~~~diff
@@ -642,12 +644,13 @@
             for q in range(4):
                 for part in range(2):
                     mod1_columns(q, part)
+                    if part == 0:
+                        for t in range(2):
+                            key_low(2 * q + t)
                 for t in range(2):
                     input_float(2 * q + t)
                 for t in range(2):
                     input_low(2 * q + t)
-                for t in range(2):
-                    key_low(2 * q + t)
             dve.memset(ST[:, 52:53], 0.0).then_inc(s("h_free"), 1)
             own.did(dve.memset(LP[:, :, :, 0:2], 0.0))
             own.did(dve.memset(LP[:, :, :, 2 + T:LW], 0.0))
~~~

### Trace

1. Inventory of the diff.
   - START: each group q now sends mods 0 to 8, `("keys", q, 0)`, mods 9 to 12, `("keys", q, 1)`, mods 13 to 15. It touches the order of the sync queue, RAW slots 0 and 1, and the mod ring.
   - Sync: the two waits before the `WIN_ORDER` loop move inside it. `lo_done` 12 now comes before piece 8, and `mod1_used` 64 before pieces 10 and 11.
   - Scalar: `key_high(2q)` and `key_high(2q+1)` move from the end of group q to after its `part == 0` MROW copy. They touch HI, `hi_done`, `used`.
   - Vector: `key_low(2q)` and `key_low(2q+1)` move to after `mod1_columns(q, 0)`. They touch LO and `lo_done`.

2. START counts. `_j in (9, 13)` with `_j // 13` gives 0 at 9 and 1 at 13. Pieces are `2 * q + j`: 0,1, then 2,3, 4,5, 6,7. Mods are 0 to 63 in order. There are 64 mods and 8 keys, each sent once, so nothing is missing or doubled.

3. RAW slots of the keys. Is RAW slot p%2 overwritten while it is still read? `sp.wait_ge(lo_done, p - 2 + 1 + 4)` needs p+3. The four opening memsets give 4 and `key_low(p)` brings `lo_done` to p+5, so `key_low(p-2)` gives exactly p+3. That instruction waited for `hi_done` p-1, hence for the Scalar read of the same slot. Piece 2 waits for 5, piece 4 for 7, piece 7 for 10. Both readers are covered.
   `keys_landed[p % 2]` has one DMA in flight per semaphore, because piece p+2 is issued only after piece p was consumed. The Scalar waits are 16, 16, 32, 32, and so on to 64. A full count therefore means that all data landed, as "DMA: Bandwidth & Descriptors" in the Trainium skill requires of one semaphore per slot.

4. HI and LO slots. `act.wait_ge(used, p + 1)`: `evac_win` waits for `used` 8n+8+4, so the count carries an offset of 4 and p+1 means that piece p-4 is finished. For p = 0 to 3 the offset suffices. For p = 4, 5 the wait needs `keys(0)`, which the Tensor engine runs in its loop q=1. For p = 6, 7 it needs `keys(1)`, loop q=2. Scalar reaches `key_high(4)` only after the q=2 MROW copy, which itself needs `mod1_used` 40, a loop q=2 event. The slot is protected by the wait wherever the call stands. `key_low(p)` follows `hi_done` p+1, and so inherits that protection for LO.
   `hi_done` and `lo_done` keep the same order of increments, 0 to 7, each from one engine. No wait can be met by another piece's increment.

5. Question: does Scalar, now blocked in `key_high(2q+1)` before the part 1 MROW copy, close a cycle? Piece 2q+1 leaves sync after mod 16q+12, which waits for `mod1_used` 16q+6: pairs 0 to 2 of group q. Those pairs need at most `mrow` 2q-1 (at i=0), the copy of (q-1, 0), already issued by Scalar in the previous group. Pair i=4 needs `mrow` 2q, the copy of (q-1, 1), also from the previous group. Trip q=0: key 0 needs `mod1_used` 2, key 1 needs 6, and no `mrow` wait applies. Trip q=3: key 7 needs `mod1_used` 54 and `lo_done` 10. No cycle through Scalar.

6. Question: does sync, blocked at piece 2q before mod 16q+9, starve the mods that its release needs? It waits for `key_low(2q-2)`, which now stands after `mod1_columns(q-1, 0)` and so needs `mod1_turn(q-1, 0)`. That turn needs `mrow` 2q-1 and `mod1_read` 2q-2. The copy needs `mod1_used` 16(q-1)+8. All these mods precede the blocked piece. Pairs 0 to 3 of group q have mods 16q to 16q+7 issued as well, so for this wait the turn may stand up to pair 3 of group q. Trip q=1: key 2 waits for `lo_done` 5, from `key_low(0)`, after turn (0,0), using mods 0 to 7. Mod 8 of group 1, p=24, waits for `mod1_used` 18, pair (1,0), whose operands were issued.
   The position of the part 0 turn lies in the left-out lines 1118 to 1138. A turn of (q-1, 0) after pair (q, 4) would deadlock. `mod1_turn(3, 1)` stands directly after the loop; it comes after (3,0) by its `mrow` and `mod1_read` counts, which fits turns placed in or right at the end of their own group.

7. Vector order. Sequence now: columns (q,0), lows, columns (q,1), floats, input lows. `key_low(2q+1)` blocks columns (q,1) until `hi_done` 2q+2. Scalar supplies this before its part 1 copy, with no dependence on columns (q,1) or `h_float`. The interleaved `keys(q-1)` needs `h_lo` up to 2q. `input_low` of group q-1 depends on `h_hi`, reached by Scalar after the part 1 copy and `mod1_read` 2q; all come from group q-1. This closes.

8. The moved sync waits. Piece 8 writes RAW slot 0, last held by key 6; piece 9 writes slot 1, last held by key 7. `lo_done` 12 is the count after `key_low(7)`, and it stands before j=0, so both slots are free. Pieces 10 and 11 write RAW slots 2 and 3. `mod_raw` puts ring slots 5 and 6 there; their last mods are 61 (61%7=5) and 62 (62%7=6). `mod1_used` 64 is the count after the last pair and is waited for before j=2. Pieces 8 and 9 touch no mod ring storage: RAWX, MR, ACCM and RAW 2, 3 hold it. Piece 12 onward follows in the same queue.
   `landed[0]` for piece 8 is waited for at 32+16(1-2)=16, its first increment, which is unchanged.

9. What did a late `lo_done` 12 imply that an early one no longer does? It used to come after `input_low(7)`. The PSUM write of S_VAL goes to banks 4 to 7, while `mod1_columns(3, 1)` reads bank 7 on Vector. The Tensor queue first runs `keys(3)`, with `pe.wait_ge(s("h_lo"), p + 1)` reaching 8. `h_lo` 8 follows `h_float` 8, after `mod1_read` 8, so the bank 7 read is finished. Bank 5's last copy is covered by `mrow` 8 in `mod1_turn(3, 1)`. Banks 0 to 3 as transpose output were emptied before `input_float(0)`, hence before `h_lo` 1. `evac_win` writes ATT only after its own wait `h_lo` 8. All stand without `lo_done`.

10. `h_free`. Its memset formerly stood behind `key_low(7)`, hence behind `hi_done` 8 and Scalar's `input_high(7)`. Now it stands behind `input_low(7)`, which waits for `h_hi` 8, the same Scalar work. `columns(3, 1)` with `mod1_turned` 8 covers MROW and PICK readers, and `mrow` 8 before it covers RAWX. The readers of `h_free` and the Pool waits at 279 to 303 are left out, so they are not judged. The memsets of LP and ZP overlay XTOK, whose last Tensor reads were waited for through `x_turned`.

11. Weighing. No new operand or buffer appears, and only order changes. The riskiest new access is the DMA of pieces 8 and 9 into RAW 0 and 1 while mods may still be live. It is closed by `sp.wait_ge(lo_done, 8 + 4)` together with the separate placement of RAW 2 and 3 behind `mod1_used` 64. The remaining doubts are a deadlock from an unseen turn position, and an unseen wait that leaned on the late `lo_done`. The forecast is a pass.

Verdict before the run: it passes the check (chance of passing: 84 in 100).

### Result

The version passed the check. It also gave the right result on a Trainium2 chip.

..............................

» Activity: From the listing above, return the lines starting at the one with "- Sync: the" and ending at the one with "move to after", both kept, exactly as they appear and nothing more.

» Response:
   - Sync: the two waits before the `WIN_ORDER` loop move inside it. `lo_done` 12 now comes before piece 8, and `mod1_used` 64 before pieces 10 and 11.
   - Scalar: `key_high(2q)` and `key_high(2q+1)` move from the end of group q to after its `part == 0` MROW copy. They touch HI, `hi_done`, `used`.
   - Vector: `key_low(2q)` and `key_low(2q+1)` move to after `mod1_columns(q, 0)`. They touch LO and `lo_done`.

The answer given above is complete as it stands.